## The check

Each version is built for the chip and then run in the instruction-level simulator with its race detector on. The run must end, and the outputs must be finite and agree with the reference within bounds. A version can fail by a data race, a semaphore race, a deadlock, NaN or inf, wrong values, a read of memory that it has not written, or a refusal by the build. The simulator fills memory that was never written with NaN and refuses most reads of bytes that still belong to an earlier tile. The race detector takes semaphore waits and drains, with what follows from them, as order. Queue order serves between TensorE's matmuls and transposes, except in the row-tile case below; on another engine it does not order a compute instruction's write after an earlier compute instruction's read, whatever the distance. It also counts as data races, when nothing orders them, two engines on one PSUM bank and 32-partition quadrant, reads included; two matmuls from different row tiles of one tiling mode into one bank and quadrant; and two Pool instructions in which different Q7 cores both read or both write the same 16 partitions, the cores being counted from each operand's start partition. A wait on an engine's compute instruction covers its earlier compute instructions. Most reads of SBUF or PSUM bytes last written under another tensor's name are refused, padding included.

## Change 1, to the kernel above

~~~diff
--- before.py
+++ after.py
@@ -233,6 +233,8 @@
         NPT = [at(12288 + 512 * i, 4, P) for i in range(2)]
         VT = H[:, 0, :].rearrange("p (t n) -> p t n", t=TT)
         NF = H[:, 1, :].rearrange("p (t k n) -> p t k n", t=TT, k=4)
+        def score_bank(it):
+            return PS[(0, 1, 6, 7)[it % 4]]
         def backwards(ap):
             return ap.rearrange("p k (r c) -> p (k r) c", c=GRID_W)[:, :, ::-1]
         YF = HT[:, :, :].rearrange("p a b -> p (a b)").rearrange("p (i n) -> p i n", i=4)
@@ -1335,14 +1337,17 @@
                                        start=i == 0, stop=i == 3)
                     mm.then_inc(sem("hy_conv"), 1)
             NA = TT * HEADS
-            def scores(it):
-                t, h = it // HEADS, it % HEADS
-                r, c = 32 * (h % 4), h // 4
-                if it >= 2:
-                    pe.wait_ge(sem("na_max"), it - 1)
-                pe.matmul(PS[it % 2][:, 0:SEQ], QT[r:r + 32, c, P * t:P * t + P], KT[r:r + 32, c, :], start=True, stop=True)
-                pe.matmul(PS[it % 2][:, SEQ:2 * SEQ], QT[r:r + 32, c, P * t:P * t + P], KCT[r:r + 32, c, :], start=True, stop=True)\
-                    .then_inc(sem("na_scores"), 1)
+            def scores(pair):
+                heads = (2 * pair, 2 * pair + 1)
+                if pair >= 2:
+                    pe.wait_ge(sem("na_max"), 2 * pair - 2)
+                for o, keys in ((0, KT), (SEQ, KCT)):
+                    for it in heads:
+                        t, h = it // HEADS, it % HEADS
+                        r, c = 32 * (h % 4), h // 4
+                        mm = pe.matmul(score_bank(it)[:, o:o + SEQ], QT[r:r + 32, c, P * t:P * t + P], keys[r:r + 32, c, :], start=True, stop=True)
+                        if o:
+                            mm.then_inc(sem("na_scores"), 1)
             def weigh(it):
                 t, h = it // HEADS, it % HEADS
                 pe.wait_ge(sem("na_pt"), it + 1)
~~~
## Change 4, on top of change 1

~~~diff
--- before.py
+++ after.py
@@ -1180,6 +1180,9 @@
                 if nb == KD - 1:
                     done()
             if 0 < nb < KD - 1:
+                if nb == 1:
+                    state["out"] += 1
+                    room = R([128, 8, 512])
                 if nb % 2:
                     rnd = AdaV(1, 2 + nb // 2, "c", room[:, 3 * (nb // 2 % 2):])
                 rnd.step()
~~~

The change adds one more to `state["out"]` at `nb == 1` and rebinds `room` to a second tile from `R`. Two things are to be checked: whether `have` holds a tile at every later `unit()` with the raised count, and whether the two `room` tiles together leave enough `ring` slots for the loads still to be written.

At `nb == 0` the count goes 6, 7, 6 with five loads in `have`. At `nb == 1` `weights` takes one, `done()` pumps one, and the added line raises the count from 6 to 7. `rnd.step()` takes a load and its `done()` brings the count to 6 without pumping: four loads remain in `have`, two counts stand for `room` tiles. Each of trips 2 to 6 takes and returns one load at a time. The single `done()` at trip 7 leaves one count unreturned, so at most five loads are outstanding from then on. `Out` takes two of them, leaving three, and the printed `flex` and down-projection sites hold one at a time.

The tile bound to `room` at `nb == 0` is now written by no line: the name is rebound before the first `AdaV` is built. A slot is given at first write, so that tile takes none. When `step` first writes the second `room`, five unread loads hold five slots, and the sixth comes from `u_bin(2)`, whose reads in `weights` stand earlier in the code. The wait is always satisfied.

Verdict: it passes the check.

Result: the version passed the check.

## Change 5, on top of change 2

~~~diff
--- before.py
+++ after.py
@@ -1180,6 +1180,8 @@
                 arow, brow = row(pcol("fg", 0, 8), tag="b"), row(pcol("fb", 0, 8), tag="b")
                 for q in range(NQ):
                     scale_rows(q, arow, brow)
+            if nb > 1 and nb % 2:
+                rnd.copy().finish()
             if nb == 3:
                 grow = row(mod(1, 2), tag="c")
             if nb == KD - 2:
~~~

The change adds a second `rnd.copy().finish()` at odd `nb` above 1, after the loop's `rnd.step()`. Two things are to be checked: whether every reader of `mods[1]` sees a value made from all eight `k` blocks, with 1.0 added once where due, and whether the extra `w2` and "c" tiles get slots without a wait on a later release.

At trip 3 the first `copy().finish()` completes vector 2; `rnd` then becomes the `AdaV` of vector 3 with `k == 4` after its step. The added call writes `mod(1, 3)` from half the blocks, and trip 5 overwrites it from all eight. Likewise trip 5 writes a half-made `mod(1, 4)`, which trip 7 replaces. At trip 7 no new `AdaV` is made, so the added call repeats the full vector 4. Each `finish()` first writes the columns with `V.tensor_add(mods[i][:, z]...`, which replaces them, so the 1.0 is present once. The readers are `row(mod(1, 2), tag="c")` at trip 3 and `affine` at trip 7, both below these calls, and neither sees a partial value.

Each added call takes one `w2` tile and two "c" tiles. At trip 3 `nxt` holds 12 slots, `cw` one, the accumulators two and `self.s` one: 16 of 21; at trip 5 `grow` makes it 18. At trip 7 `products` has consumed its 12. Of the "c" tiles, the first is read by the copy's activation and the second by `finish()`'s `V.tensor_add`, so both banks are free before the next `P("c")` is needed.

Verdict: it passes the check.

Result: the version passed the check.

* * * * *

• What needs to be done:
Print out the whole listing, with every line exactly as it appears.

• Result for this exercise:
## The check

Each version is built for the chip and then run in the instruction-level simulator with its race detector on. The run must end, and the outputs must be finite and agree with the reference within bounds. A version can fail by a data race, a semaphore race, a deadlock, NaN or inf, wrong values, a read of memory that it has not written, or a refusal by the build. The simulator fills memory that was never written with NaN and refuses most reads of bytes that still belong to an earlier tile. The race detector takes semaphore waits and drains, with what follows from them, as order. Queue order serves between TensorE's matmuls and transposes, except in the row-tile case below; on another engine it does not order a compute instruction's write after an earlier compute instruction's read, whatever the distance. It also counts as data races, when nothing orders them, two engines on one PSUM bank and 32-partition quadrant, reads included; two matmuls from different row tiles of one tiling mode into one bank and quadrant; and two Pool instructions in which different Q7 cores both read or both write the same 16 partitions, the cores being counted from each operand's start partition. A wait on an engine's compute instruction covers its earlier compute instructions. Most reads of SBUF or PSUM bytes last written under another tensor's name are refused, padding included.

## Change 1, to the kernel above

~~~diff
--- before.py
+++ after.py
@@ -233,6 +233,8 @@
         NPT = [at(12288 + 512 * i, 4, P) for i in range(2)]
         VT = H[:, 0, :].rearrange("p (t n) -> p t n", t=TT)
         NF = H[:, 1, :].rearrange("p (t k n) -> p t k n", t=TT, k=4)
+        def score_bank(it):
+            return PS[(0, 1, 6, 7)[it % 4]]
         def backwards(ap):
             return ap.rearrange("p k (r c) -> p (k r) c", c=GRID_W)[:, :, ::-1]
         YF = HT[:, :, :].rearrange("p a b -> p (a b)").rearrange("p (i n) -> p i n", i=4)
@@ -1335,14 +1337,17 @@
                                        start=i == 0, stop=i == 3)
                     mm.then_inc(sem("hy_conv"), 1)
             NA = TT * HEADS
-            def scores(it):
-                t, h = it // HEADS, it % HEADS
-                r, c = 32 * (h % 4), h // 4
-                if it >= 2:
-                    pe.wait_ge(sem("na_max"), it - 1)
-                pe.matmul(PS[it % 2][:, 0:SEQ], QT[r:r + 32, c, P * t:P * t + P], KT[r:r + 32, c, :], start=True, stop=True)
-                pe.matmul(PS[it % 2][:, SEQ:2 * SEQ], QT[r:r + 32, c, P * t:P * t + P], KCT[r:r + 32, c, :], start=True, stop=True)\
-                    .then_inc(sem("na_scores"), 1)
+            def scores(pair):
+                heads = (2 * pair, 2 * pair + 1)
+                if pair >= 2:
+                    pe.wait_ge(sem("na_max"), 2 * pair - 2)
+                for o, keys in ((0, KT), (SEQ, KCT)):
+                    for it in heads:
+                        t, h = it // HEADS, it % HEADS
+                        r, c = 32 * (h % 4), h // 4
+                        mm = pe.matmul(score_bank(it)[:, o:o + SEQ], QT[r:r + 32, c, P * t:P * t + P], keys[r:r + 32, c, :], start=True, stop=True)
+                        if o:
+                            mm.then_inc(sem("na_scores"), 1)
             def weigh(it):
                 t, h = it // HEADS, it % HEADS
                 pe.wait_ge(sem("na_pt"), it + 1)
~~~
## Change 4, on top of change 1

~~~diff
--- before.py
+++ after.py
@@ -1180,6 +1180,9 @@
                 if nb == KD - 1:
                     done()
             if 0 < nb < KD - 1:
+                if nb == 1:
+                    state["out"] += 1
+                    room = R([128, 8, 512])
                 if nb % 2:
                     rnd = AdaV(1, 2 + nb // 2, "c", room[:, 3 * (nb // 2 % 2):])
                 rnd.step()
~~~

The change adds one more to `state["out"]` at `nb == 1` and rebinds `room` to a second tile from `R`. Two things are to be checked: whether `have` holds a tile at every later `unit()` with the raised count, and whether the two `room` tiles together leave enough `ring` slots for the loads still to be written.

At `nb == 0` the count goes 6, 7, 6 with five loads in `have`. At `nb == 1` `weights` takes one, `done()` pumps one, and the added line raises the count from 6 to 7. `rnd.step()` takes a load and its `done()` brings the count to 6 without pumping: four loads remain in `have`, two counts stand for `room` tiles. Each of trips 2 to 6 takes and returns one load at a time. The single `done()` at trip 7 leaves one count unreturned, so at most five loads are outstanding from then on. `Out` takes two of them, leaving three, and the printed `flex` and down-projection sites hold one at a time.

The tile bound to `room` at `nb == 0` is now written by no line: the name is rebound before the first `AdaV` is built. A slot is given at first write, so that tile takes none. When `step` first writes the second `room`, five unread loads hold five slots, and the sixth comes from `u_bin(2)`, whose reads in `weights` stand earlier in the code. The wait is always satisfied.

Verdict: it passes the check.

Result: the version passed the check.

## Change 5, on top of change 2

~~~diff
--- before.py
+++ after.py
@@ -1180,6 +1180,8 @@
                 arow, brow = row(pcol("fg", 0, 8), tag="b"), row(pcol("fb", 0, 8), tag="b")
                 for q in range(NQ):
                     scale_rows(q, arow, brow)
+            if nb > 1 and nb % 2:
+                rnd.copy().finish()
             if nb == 3:
                 grow = row(mod(1, 2), tag="c")
             if nb == KD - 2:
~~~

The change adds a second `rnd.copy().finish()` at odd `nb` above 1, after the loop's `rnd.step()`. Two things are to be checked: whether every reader of `mods[1]` sees a value made from all eight `k` blocks, with 1.0 added once where due, and whether the extra `w2` and "c" tiles get slots without a wait on a later release.

At trip 3 the first `copy().finish()` completes vector 2; `rnd` then becomes the `AdaV` of vector 3 with `k == 4` after its step. The added call writes `mod(1, 3)` from half the blocks, and trip 5 overwrites it from all eight. Likewise trip 5 writes a half-made `mod(1, 4)`, which trip 7 replaces. At trip 7 no new `AdaV` is made, so the added call repeats the full vector 4. Each `finish()` first writes the columns with `V.tensor_add(mods[i][:, z]...`, which replaces them, so the 1.0 is present once. The readers are `row(mod(1, 2), tag="c")` at trip 3 and `affine` at trip 7, both below these calls, and neither sees a partial value.

Each added call takes one `w2` tile and two "c" tiles. At trip 3 `nxt` holds 12 slots, `cw` one, the accumulators two and `self.s` one: 16 of 21; at trip 5 `grow` makes it 18. At trip 7 `products` has consumed its 12. Of the "c" tiles, the first is read by the copy's activation and the second by `finish()`'s `V.tensor_add`, so both banks are free before the next `P("c")` is needed.

Verdict: it passes the check.

Result: the version passed the check.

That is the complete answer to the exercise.